### [RECORDS PROVIDED]
▼▼▼

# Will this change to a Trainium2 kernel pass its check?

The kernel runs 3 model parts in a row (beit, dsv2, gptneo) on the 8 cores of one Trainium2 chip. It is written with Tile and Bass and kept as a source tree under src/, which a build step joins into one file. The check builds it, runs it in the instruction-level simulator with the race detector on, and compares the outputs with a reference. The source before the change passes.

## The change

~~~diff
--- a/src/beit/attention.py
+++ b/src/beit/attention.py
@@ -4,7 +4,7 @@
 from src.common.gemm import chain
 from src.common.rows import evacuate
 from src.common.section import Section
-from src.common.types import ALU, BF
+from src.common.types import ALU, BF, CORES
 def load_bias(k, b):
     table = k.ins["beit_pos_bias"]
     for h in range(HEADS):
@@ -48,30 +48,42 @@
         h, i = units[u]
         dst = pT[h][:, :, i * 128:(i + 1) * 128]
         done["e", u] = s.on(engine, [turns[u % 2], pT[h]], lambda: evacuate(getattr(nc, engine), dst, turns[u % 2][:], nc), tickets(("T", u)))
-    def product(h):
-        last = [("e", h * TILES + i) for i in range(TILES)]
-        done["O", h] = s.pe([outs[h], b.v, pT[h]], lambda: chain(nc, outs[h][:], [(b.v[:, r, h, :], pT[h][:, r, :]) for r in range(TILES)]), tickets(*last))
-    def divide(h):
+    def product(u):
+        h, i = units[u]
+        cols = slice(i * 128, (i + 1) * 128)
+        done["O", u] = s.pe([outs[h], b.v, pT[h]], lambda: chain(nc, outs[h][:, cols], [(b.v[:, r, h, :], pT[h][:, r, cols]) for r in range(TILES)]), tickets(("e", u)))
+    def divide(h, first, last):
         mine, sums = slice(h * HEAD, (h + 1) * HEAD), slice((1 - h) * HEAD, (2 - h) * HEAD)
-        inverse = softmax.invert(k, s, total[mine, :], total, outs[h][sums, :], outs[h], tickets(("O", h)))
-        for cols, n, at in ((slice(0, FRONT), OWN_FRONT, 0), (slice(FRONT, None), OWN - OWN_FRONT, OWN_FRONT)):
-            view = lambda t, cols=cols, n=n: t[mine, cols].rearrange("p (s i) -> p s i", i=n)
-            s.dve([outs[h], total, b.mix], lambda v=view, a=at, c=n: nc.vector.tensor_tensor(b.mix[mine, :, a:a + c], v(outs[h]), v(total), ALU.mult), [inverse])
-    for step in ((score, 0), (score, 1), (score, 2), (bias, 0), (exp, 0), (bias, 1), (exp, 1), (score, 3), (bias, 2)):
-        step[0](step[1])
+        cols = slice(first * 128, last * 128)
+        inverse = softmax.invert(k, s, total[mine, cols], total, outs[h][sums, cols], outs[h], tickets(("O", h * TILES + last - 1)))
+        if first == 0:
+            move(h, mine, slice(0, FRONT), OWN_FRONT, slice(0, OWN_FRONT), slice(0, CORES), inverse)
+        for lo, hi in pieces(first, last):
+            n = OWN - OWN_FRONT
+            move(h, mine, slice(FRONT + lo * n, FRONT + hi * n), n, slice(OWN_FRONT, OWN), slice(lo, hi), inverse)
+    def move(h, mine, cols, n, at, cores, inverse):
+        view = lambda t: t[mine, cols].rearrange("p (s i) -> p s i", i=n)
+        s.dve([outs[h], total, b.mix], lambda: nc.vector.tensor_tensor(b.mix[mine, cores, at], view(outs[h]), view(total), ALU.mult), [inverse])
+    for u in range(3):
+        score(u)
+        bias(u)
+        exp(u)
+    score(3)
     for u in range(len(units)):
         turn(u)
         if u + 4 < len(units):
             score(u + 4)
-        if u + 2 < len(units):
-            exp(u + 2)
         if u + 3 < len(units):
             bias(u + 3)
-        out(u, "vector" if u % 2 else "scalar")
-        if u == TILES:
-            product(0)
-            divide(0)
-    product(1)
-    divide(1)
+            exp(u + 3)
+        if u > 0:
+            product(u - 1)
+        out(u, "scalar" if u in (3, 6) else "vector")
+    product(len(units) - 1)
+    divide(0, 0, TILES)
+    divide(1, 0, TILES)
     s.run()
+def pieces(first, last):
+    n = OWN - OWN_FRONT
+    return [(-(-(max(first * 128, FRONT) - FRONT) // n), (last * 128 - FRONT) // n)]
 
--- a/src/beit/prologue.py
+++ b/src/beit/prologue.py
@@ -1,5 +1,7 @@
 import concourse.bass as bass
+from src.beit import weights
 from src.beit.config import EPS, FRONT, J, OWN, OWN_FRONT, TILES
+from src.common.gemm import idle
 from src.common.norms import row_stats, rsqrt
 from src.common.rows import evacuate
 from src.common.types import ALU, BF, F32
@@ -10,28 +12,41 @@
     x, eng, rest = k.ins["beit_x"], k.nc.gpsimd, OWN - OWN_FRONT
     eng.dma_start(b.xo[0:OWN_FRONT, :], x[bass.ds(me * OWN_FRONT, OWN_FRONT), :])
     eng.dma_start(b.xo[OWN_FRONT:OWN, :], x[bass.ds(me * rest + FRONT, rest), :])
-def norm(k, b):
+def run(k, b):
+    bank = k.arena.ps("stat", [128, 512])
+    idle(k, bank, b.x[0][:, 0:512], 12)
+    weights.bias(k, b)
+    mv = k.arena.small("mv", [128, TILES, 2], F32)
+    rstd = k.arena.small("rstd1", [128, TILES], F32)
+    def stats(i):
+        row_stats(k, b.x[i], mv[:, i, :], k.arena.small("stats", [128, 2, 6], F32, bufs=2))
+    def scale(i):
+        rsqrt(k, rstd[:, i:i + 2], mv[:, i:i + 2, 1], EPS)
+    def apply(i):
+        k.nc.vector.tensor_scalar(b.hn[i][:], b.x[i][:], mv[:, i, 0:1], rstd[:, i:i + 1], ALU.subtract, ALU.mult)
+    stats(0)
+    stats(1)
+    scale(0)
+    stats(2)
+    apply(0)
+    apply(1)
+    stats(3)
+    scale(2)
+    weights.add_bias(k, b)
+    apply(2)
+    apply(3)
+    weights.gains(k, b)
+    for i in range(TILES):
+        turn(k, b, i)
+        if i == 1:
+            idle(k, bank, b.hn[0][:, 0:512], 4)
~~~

▲▲▲

### [TASK GOAL]
Filter the data above by the word "units" and copy every line that matches.

### [EXERCISE OUTPUT]
         h, i = units[u]
+        h, i = units[u]
     for u in range(len(units)):
         if u + 4 < len(units):
-        if u + 2 < len(units):
         if u + 3 < len(units):
+    product(len(units) - 1)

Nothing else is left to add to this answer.